INSTRUCTIONS FOR THE TASK: Exactly the lines starting at the line containing "here as well." and ending at the line containing "of the products." are to be written out from the listing below, both included.

SOURCE INFORMATION:
========================================

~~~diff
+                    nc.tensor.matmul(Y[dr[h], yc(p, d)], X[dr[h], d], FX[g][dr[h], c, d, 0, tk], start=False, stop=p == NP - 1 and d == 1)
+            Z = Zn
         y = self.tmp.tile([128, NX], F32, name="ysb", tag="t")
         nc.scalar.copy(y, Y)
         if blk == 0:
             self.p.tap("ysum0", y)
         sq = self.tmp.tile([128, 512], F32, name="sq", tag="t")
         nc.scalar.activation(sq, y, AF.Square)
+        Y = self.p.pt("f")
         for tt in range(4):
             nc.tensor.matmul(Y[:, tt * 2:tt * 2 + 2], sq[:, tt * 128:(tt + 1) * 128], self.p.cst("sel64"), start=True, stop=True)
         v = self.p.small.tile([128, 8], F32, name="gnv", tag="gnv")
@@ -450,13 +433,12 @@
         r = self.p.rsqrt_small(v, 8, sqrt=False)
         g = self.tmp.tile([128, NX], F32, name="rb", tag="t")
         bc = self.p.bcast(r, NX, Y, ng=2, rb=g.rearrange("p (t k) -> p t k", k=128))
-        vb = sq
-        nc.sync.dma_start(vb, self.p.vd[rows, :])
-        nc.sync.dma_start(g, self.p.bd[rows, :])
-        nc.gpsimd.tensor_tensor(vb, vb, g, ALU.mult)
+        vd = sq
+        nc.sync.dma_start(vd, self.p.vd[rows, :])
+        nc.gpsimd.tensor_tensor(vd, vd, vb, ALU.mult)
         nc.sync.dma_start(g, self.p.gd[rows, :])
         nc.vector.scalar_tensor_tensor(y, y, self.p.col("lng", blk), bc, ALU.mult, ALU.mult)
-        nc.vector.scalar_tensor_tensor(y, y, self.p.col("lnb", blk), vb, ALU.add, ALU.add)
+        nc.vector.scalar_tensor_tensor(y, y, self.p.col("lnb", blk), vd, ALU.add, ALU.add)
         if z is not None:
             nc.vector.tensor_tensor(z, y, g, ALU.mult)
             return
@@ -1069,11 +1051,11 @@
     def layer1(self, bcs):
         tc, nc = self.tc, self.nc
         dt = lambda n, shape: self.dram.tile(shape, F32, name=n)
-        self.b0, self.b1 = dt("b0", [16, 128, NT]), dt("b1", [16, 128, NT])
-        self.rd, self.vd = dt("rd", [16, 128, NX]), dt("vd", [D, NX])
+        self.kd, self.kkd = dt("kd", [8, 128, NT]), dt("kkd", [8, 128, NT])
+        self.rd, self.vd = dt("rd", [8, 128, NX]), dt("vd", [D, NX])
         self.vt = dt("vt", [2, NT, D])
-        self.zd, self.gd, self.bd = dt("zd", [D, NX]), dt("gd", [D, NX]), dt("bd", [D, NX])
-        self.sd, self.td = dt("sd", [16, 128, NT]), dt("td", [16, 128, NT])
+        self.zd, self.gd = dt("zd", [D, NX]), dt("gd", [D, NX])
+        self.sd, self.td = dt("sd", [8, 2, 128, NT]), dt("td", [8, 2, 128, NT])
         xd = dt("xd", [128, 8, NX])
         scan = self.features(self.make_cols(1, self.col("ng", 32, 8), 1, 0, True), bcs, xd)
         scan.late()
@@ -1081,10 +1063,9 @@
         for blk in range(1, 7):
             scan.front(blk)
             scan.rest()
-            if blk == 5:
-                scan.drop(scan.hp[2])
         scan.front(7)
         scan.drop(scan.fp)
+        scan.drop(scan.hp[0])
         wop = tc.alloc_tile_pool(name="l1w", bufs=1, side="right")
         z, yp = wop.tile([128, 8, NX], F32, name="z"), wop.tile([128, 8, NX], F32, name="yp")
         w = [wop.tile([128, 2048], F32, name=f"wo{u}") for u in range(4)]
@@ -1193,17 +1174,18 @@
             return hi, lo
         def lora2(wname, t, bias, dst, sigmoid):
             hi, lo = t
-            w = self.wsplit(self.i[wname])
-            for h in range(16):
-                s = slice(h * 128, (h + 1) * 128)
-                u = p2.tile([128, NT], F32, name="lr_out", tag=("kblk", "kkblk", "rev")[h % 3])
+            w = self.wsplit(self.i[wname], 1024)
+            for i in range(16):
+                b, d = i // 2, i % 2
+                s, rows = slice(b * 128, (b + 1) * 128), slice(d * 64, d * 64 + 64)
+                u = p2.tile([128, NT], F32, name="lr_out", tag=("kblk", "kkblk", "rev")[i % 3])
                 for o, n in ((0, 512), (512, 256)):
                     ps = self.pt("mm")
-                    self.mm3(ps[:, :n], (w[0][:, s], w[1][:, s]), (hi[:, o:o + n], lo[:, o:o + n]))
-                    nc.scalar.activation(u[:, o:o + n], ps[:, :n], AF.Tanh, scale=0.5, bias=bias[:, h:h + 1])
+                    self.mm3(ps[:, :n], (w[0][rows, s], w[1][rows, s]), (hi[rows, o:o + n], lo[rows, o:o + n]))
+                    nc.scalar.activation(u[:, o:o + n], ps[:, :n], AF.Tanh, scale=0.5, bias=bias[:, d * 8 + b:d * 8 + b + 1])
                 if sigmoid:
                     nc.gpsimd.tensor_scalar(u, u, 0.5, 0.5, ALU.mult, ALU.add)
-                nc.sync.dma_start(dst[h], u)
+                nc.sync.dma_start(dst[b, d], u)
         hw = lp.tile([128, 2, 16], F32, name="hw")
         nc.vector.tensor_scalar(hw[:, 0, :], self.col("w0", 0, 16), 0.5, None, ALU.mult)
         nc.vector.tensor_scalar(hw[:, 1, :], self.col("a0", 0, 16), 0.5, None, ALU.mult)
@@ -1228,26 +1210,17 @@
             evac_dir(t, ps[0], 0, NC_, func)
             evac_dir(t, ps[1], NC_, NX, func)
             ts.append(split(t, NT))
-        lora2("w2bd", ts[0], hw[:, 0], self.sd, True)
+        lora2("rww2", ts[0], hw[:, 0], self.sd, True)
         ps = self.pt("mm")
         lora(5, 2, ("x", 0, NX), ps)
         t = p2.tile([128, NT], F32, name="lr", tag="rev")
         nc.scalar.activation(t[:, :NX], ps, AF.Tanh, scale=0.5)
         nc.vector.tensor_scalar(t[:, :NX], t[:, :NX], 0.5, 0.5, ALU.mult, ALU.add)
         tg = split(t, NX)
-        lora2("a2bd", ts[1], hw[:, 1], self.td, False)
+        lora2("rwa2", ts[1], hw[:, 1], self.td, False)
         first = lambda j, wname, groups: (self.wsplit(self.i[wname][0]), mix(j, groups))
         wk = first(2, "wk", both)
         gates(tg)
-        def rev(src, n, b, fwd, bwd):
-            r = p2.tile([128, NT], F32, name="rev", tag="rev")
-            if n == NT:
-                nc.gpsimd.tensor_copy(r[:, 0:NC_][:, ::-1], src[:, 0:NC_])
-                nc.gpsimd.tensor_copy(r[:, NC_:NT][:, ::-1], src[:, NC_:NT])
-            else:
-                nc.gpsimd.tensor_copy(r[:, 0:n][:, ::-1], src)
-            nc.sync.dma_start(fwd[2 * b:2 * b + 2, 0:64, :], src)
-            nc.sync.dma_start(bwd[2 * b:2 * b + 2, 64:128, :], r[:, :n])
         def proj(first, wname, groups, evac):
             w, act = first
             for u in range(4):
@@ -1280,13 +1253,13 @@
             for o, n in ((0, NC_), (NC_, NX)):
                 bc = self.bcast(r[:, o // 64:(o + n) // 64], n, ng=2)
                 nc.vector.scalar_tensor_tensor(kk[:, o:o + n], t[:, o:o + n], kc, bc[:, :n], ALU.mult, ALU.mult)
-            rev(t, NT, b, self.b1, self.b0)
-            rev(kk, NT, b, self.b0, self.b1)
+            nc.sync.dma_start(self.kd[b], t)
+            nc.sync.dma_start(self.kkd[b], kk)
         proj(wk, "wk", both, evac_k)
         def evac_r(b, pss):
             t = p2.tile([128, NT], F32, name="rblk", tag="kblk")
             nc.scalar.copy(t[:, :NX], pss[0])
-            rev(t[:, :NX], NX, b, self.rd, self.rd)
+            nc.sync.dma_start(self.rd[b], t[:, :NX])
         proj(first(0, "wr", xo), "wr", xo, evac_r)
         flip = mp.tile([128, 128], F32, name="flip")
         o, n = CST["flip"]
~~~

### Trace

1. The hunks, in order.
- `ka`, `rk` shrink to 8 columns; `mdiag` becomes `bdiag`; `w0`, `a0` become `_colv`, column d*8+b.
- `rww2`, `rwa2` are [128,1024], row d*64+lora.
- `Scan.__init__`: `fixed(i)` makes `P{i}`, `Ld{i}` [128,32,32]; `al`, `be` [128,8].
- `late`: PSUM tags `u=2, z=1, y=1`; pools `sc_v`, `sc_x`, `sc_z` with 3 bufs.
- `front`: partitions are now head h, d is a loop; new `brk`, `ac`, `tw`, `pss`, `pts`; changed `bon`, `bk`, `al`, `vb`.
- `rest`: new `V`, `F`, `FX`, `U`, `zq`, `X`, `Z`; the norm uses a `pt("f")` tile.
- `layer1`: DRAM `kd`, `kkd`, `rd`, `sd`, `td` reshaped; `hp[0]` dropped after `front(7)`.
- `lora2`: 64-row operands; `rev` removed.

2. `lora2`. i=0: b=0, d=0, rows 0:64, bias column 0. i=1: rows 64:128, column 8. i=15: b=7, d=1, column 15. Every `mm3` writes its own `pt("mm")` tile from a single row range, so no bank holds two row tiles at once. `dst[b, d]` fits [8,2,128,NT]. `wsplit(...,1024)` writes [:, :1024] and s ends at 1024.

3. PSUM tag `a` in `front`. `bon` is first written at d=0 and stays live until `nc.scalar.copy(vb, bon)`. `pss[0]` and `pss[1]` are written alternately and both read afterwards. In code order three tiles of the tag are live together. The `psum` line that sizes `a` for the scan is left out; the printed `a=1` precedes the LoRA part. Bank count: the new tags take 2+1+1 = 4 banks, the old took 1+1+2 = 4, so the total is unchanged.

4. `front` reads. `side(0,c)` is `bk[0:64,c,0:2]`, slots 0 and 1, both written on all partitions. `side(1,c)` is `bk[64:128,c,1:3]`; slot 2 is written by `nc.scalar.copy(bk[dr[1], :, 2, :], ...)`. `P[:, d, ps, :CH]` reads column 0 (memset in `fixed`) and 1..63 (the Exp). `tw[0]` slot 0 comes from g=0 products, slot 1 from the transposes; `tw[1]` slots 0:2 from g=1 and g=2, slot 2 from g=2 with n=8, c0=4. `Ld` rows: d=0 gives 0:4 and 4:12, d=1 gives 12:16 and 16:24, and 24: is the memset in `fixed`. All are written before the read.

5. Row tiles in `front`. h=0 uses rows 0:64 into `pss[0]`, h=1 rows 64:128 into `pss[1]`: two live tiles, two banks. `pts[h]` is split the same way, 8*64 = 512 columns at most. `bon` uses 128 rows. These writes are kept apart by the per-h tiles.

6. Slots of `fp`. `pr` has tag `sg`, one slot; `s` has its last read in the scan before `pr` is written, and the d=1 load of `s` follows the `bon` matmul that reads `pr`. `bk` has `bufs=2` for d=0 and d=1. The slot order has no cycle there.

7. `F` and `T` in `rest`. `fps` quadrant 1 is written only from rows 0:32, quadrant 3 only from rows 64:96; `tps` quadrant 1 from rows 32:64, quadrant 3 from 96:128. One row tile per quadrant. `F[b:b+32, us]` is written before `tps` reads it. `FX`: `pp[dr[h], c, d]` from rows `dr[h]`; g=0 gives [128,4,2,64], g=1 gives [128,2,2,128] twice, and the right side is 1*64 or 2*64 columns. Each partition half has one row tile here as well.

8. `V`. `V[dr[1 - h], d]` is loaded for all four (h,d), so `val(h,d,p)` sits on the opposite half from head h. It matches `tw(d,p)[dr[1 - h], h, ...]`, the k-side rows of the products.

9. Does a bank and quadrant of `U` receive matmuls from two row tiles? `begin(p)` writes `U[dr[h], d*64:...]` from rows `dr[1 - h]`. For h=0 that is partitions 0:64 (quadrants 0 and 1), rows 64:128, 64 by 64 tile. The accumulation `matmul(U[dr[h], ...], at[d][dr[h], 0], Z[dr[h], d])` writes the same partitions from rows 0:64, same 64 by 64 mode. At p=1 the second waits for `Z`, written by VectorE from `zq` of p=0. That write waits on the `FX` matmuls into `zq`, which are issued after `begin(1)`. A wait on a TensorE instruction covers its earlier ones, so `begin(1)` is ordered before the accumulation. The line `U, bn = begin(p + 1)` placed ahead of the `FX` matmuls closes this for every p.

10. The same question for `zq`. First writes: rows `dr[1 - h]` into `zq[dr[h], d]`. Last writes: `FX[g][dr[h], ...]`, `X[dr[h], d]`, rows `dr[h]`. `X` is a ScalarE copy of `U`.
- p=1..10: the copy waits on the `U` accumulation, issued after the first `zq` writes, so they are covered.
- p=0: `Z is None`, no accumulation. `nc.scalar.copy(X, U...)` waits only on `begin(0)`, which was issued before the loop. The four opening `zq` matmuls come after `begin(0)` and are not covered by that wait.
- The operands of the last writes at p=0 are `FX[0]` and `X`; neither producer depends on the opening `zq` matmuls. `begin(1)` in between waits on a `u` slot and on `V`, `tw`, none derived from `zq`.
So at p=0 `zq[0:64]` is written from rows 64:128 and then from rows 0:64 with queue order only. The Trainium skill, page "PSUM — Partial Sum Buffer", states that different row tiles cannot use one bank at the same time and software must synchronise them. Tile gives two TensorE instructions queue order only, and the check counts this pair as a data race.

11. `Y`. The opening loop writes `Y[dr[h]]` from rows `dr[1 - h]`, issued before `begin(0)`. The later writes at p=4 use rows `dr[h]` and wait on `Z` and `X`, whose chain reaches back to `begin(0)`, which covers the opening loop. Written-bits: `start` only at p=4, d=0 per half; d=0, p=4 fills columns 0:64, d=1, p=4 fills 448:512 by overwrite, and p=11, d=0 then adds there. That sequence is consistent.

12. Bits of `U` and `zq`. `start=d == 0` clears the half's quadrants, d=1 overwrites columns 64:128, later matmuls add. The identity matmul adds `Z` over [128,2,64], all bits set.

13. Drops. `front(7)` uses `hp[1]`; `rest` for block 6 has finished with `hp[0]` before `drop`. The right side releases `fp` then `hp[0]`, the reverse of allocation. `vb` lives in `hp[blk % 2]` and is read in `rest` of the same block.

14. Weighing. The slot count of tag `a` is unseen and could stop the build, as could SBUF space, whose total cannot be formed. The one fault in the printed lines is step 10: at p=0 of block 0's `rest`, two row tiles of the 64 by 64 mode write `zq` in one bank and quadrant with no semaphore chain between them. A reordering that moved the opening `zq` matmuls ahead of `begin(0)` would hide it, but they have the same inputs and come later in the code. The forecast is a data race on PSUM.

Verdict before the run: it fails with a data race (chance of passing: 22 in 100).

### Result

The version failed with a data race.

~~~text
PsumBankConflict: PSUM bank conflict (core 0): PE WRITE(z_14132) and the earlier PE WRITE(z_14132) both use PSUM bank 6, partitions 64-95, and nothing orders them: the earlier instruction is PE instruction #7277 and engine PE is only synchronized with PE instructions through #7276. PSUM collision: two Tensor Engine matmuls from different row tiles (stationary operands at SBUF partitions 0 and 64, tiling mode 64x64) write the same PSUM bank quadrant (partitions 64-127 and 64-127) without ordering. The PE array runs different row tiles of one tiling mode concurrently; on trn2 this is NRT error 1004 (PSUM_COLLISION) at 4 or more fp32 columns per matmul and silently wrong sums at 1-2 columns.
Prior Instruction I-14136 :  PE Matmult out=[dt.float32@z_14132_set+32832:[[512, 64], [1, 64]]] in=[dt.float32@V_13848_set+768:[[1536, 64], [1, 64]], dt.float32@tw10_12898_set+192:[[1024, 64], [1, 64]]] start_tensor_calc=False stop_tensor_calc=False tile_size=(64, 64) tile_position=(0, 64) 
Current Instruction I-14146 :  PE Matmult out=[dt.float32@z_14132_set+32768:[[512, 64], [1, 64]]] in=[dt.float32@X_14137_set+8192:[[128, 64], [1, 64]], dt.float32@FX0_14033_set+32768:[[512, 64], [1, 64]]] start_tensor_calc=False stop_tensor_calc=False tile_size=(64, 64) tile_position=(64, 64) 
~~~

========================================

WRITTEN ANSWER:
7. `F` and `T` in `rest`. `fps` quadrant 1 is written only from rows 0:32, quadrant 3 only from rows 64:96; `tps` quadrant 1 from rows 32:64, quadrant 3 from 96:128. One row tile per quadrant. `F[b:b+32, us]` is written before `tps` reads it. `FX`: `pp[dr[h], c, d]` from rows `dr[h]`; g=0 gives [128,4,2,64], g=1 gives [128,2,2,128] twice, and the right side is 1*64 or 2*64 columns. Each partition half has one row tile here as well.

8. `V`. `V[dr[1 - h], d]` is loaded for all four (h,d), so `val(h,d,p)` sits on the opposite half from head h. It matches `tw(d,p)[dr[1 - h], h, ...]`, the k-side rows of the products.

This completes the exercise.